**What to work on:** Among the entries below, find all lines that include "astype" and copy them.

(Records from a dataset)
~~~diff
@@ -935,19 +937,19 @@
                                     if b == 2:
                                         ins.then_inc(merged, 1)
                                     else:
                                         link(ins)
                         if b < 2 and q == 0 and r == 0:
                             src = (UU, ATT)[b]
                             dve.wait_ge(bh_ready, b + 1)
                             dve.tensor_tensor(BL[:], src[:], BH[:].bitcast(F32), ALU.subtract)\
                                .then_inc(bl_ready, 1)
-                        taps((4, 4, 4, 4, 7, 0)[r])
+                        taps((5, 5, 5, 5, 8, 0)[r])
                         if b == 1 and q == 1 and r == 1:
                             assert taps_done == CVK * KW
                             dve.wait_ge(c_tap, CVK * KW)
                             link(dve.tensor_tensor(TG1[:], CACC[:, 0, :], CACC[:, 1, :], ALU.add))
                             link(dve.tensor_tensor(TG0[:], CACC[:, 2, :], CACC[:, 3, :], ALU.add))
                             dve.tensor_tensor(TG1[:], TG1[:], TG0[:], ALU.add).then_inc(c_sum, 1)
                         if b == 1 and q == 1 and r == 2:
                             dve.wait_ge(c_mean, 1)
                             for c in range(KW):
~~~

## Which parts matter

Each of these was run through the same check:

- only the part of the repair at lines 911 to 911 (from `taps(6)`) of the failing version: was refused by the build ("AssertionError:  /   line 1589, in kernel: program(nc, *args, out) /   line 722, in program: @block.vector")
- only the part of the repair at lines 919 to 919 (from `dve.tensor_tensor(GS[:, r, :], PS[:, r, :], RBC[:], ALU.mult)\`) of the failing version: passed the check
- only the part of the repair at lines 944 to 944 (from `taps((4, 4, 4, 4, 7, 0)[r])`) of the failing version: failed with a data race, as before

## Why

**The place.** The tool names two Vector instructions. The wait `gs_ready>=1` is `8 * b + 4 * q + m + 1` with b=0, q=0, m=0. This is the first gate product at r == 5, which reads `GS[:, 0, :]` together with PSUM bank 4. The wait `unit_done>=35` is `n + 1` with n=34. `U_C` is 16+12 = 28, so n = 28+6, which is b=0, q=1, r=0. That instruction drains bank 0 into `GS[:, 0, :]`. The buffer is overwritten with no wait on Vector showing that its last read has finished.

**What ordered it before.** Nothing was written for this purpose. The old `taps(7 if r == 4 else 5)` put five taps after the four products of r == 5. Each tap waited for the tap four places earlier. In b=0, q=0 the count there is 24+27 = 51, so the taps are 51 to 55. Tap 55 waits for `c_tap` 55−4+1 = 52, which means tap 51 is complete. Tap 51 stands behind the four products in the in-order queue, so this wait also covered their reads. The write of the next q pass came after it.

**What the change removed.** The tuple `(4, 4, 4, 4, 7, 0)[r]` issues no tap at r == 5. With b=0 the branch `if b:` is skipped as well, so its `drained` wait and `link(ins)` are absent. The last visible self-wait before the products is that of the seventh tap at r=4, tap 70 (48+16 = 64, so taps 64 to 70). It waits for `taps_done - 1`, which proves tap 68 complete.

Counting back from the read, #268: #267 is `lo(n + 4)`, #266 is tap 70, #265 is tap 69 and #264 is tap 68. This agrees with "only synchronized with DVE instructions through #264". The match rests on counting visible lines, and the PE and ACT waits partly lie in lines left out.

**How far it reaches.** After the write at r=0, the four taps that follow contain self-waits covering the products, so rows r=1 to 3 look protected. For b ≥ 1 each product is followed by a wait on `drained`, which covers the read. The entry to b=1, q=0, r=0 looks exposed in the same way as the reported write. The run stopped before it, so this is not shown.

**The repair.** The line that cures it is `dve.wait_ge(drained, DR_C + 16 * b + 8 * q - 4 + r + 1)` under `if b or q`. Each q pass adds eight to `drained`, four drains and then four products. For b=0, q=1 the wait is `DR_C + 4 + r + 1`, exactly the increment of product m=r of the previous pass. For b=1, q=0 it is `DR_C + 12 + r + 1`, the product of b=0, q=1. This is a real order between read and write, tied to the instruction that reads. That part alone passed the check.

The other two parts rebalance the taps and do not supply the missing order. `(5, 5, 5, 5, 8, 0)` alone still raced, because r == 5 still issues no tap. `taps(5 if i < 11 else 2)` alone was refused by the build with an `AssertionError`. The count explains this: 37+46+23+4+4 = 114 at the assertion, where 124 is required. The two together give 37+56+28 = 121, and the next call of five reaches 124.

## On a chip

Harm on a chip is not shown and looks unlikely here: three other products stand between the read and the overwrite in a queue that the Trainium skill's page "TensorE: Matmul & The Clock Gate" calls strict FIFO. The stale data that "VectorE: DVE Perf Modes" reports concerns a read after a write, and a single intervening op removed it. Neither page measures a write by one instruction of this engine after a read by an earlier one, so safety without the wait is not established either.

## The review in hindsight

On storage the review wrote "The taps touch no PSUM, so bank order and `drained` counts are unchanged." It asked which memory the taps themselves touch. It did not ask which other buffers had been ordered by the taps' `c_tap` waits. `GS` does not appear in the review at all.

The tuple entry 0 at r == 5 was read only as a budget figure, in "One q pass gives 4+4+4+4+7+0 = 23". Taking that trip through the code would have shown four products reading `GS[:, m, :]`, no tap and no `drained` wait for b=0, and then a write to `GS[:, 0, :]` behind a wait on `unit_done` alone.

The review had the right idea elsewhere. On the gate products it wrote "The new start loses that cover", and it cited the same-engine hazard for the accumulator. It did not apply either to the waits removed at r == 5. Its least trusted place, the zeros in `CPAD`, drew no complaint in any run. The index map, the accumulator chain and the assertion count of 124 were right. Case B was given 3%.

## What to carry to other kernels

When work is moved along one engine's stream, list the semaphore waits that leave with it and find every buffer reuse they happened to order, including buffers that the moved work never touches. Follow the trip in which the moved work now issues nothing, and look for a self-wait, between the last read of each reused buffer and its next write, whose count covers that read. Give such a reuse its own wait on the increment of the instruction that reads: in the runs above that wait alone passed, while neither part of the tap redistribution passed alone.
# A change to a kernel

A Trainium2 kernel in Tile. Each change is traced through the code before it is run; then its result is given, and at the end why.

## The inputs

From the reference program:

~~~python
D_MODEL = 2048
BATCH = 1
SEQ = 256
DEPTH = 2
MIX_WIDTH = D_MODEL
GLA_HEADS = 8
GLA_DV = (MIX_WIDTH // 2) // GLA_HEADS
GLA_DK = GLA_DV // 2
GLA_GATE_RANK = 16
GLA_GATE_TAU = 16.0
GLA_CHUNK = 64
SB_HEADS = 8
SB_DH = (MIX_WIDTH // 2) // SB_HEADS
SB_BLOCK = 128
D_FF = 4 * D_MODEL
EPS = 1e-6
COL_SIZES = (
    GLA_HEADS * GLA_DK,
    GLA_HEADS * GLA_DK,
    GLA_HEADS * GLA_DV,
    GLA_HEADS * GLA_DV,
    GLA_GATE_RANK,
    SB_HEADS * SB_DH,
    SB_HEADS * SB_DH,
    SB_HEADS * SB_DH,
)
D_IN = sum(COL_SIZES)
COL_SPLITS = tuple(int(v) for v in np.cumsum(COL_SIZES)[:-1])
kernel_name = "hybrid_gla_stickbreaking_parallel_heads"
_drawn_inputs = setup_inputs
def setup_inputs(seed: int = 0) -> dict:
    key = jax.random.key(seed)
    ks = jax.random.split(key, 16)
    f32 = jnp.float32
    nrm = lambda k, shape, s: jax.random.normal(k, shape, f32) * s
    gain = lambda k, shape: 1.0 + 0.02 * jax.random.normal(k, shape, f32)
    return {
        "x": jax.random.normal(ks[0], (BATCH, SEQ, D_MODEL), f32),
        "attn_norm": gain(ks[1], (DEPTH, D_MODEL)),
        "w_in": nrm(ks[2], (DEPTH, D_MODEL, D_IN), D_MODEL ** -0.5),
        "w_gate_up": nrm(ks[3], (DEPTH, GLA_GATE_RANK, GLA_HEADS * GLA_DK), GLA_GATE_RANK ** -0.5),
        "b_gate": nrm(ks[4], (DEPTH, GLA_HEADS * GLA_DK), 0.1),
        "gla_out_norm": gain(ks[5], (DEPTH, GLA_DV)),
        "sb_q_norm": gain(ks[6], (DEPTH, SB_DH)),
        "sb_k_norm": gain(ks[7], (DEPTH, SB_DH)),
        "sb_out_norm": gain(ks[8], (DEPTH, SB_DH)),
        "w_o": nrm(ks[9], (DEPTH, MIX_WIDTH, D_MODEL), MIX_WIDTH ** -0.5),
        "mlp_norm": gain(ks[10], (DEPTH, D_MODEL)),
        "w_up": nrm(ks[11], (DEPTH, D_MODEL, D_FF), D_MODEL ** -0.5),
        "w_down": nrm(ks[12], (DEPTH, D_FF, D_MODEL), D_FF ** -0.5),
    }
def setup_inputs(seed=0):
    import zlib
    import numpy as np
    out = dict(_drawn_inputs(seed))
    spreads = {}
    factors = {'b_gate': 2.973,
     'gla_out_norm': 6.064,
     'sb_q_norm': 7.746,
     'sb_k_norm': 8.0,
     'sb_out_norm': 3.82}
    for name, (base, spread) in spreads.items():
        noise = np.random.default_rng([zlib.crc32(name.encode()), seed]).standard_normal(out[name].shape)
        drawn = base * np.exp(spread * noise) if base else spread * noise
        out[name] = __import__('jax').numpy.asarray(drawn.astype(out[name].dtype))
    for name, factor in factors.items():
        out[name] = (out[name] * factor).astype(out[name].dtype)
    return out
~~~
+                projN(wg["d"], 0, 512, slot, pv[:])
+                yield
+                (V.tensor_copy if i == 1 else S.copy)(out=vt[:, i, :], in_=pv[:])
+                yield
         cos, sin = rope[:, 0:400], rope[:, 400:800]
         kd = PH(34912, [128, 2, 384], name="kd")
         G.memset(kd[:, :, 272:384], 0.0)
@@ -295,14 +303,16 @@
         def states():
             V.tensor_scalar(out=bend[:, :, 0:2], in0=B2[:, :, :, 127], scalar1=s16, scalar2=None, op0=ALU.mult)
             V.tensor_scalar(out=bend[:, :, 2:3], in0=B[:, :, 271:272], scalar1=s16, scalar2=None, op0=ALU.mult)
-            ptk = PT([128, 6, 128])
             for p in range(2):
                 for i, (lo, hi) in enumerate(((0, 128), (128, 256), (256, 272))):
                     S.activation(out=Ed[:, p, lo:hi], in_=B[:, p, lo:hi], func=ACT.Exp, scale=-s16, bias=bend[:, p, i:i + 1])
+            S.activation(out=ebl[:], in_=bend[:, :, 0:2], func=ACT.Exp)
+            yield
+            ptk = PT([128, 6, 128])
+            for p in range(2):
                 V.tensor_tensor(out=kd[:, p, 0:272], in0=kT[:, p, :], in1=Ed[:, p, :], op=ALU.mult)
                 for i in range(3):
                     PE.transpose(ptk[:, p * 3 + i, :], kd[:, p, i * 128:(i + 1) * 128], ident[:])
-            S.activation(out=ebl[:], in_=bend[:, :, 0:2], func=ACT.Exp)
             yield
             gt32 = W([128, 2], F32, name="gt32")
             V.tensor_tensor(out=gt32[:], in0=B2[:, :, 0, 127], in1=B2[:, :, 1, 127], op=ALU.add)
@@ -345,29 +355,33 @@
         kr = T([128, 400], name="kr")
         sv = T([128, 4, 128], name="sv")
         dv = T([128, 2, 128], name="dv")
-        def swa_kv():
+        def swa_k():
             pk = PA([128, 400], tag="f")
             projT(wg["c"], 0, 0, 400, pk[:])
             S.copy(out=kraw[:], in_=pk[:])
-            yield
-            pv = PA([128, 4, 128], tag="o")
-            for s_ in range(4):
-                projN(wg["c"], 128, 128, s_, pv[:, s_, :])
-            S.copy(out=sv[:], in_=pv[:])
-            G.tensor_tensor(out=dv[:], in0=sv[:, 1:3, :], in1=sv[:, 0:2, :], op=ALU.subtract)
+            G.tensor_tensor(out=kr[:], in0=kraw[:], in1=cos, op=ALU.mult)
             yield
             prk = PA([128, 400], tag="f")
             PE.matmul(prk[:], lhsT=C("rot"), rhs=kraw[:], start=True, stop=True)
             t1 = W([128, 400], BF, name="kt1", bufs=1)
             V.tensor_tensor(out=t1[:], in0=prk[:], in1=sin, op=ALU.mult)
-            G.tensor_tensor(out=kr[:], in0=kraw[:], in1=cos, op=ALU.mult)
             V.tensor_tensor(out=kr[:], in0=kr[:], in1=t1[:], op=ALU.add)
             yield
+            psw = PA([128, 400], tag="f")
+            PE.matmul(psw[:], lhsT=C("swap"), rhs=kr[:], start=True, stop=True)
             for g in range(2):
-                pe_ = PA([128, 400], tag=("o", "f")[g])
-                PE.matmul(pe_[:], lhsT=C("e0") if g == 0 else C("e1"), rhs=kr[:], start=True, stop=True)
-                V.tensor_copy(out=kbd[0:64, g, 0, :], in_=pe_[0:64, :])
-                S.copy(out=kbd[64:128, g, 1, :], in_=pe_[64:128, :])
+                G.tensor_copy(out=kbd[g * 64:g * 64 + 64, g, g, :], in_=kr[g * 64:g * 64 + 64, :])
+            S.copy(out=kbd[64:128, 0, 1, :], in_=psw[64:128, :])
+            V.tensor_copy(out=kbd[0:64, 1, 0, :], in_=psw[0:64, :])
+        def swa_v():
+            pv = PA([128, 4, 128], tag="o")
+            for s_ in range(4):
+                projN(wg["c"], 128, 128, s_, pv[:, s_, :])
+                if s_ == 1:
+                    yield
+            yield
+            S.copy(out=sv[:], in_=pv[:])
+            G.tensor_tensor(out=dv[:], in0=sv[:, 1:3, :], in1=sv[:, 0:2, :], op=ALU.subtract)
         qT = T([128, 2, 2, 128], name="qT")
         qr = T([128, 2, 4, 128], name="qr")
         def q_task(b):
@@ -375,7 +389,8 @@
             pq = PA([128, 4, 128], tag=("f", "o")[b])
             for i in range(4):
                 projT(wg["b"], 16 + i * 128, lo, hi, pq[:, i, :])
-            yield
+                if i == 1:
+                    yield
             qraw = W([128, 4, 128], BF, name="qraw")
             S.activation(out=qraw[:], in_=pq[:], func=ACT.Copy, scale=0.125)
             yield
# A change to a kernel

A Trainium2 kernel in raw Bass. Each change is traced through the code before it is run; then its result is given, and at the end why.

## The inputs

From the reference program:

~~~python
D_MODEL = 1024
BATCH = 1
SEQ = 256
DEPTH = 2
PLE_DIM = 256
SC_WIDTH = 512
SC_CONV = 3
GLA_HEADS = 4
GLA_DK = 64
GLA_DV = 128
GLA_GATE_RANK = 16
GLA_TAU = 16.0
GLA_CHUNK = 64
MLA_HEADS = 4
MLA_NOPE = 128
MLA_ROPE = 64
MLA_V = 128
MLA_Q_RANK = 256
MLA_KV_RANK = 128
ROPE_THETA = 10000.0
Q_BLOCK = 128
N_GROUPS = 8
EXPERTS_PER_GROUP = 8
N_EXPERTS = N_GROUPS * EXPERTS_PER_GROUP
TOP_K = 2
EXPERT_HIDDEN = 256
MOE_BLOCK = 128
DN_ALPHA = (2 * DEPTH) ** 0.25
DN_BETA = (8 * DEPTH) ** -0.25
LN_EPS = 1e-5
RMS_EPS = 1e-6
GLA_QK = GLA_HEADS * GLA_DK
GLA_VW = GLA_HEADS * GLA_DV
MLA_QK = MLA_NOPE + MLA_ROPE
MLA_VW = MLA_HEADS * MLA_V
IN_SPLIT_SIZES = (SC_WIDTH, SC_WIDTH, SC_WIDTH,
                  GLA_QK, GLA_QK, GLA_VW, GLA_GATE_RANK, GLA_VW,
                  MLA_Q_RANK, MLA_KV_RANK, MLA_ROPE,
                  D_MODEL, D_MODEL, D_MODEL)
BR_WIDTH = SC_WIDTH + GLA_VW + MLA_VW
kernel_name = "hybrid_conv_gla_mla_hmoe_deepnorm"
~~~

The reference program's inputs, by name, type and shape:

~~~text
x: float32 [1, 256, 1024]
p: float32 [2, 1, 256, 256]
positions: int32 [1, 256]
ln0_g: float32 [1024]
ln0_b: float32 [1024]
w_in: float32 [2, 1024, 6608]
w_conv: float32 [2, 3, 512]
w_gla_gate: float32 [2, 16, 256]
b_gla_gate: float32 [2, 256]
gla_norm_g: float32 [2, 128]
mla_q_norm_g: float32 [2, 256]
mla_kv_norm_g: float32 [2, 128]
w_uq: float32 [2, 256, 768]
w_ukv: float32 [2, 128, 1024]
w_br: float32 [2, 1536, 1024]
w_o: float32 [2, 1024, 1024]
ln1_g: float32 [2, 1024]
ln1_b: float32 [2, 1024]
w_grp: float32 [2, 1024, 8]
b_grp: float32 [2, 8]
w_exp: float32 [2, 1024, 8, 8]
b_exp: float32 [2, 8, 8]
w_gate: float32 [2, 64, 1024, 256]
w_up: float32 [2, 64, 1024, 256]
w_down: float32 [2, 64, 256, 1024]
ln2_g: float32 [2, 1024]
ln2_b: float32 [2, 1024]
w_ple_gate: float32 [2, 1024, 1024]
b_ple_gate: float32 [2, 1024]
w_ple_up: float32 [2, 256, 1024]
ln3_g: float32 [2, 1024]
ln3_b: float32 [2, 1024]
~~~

**Task result:**
        out[name] = __import__('jax').numpy.asarray(drawn.astype(out[name].dtype))
        out[name] = (out[name] * factor).astype(out[name].dtype)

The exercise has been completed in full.